Problem details
Pick out all lines with the word "attend" from the records that follow.

[Records from a dataset]
-- -- --

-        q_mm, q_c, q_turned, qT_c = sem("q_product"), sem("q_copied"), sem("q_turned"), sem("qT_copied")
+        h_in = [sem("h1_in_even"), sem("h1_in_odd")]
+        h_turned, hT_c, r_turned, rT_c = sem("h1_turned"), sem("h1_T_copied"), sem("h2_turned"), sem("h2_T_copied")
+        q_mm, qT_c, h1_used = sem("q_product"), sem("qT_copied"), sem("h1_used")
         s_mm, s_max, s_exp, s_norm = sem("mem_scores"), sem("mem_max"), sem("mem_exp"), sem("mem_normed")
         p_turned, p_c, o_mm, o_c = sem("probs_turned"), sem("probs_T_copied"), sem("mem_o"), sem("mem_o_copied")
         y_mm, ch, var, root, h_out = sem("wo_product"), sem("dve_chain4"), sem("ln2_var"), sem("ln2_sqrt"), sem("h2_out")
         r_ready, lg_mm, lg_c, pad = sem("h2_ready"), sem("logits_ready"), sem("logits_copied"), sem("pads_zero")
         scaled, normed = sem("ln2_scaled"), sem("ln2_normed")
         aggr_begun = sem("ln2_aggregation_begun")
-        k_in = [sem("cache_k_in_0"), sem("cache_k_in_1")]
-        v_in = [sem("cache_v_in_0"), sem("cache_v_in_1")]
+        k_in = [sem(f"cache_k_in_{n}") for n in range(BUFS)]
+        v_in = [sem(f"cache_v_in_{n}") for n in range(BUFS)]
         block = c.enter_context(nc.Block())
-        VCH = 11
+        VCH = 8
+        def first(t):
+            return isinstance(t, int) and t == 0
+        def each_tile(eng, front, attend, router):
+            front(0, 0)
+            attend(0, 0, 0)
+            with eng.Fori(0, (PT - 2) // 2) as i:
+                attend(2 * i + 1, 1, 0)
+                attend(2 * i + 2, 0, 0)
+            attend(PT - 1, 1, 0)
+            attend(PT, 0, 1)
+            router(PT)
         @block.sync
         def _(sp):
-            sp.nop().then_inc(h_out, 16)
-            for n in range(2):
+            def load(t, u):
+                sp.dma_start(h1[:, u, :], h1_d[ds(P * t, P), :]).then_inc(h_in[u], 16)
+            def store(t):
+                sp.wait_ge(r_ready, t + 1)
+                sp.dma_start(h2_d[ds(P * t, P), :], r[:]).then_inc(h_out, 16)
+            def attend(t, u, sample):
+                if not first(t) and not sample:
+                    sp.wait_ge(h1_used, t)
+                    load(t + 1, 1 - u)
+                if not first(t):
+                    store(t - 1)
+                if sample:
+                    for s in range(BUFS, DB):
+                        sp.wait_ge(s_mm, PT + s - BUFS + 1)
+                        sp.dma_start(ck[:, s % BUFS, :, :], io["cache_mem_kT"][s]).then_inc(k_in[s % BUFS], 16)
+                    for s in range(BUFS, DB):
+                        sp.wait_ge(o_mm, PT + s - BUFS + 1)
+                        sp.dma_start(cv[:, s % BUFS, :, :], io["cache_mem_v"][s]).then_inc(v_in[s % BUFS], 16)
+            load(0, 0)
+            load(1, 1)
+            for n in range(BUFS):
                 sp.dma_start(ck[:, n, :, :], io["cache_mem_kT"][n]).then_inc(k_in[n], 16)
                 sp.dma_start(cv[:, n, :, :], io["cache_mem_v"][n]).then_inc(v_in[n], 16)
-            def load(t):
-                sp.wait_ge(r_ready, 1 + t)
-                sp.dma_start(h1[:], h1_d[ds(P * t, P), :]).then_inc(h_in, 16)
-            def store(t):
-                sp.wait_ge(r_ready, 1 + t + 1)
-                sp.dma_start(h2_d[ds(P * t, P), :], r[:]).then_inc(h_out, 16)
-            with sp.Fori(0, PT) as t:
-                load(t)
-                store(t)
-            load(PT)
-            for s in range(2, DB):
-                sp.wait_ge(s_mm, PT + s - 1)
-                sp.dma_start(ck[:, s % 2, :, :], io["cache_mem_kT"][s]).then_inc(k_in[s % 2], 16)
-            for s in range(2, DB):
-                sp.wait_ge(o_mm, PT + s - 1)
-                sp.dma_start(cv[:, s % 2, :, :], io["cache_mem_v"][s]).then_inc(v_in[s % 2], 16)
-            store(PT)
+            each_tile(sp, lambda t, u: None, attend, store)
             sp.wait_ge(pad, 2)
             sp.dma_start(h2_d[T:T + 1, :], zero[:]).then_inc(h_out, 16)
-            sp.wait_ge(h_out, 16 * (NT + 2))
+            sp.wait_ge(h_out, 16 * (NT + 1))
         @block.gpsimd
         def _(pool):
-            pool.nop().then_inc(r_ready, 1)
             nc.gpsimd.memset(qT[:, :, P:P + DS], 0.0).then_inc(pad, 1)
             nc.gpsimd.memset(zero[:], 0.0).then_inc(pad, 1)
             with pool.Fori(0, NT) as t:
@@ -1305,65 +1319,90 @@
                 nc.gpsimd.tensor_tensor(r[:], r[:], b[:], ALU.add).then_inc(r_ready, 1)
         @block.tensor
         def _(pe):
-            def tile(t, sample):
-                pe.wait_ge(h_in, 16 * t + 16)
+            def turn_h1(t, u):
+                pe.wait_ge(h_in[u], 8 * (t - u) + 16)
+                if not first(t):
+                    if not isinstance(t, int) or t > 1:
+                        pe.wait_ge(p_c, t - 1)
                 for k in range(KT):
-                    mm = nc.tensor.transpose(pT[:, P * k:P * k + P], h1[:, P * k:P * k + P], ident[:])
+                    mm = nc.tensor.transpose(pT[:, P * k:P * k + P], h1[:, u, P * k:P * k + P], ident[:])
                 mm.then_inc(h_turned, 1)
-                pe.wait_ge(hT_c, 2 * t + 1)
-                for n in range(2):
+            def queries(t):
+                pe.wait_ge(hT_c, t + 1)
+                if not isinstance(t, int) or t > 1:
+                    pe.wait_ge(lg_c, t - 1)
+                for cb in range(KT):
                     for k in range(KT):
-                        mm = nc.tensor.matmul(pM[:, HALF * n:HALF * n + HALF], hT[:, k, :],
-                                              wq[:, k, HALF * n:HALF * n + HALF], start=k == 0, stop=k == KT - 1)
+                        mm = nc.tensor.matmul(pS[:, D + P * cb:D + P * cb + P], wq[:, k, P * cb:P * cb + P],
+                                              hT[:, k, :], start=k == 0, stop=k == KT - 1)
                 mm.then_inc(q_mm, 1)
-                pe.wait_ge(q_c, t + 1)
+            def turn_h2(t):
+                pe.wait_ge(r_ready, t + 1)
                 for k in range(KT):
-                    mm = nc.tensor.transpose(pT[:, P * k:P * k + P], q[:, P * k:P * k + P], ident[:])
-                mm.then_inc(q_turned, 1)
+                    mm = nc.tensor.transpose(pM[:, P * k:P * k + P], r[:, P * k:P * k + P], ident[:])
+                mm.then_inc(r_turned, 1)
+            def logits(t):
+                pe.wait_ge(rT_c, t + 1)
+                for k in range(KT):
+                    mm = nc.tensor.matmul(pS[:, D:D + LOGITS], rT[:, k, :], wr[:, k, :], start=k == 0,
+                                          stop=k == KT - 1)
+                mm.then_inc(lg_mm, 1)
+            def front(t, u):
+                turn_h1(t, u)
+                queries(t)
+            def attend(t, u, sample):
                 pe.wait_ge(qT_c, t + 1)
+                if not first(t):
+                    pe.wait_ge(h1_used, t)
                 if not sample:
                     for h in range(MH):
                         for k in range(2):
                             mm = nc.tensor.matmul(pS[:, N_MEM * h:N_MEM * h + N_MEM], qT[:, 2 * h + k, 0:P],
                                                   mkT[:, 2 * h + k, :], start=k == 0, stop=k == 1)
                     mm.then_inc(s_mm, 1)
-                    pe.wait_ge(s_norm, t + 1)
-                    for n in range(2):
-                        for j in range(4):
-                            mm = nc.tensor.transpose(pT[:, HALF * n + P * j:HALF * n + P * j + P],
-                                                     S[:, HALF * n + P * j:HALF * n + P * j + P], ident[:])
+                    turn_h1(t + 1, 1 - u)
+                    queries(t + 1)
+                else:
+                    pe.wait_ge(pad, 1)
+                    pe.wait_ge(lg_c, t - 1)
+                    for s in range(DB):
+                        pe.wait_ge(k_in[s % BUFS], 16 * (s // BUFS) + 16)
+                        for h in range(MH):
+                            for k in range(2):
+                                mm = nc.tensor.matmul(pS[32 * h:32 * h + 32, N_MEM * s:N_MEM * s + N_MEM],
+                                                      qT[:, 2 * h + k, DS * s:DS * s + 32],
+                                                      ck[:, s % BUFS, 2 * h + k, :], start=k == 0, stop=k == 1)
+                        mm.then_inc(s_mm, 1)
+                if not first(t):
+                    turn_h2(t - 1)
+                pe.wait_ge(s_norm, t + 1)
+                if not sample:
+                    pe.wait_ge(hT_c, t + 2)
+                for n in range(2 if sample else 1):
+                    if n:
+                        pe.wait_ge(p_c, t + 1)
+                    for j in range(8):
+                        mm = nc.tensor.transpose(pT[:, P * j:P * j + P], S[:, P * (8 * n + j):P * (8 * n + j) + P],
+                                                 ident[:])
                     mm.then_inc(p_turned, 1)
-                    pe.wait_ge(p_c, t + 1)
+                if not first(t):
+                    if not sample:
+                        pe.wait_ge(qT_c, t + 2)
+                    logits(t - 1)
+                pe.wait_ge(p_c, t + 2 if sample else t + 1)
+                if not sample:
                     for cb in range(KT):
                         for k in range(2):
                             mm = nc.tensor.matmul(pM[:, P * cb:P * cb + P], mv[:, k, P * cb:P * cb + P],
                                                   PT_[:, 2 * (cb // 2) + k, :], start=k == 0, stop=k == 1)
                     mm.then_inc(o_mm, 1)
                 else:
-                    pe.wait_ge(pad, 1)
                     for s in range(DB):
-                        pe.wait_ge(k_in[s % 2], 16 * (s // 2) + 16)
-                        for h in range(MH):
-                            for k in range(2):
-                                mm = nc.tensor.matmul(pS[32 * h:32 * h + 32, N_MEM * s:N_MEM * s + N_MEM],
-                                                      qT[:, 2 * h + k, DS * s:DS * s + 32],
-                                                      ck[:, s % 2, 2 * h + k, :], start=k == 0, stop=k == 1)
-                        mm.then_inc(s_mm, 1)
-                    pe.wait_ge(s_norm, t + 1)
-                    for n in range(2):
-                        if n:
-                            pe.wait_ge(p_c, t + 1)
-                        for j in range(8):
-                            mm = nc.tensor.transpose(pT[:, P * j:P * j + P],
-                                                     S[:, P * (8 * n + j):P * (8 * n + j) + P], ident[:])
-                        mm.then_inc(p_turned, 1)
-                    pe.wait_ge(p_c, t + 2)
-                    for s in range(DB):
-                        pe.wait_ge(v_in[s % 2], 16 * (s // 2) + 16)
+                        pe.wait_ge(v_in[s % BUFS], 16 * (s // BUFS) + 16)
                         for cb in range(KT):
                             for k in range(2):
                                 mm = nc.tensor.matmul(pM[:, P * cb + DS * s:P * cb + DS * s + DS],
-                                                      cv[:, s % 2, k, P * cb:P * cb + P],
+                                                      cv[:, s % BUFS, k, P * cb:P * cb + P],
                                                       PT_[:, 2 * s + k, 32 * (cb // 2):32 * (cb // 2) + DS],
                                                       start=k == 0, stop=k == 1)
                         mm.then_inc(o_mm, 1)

-- -- --

The answer
+        def each_tile(eng, front, attend, router):
+            attend(0, 0, 0)
+                attend(2 * i + 1, 1, 0)
+                attend(2 * i + 2, 0, 0)
+            attend(PT - 1, 1, 0)
+            attend(PT, 0, 1)
+            def attend(t, u, sample):
+            each_tile(sp, lambda t, u: None, attend, store)
+            def attend(t, u, sample):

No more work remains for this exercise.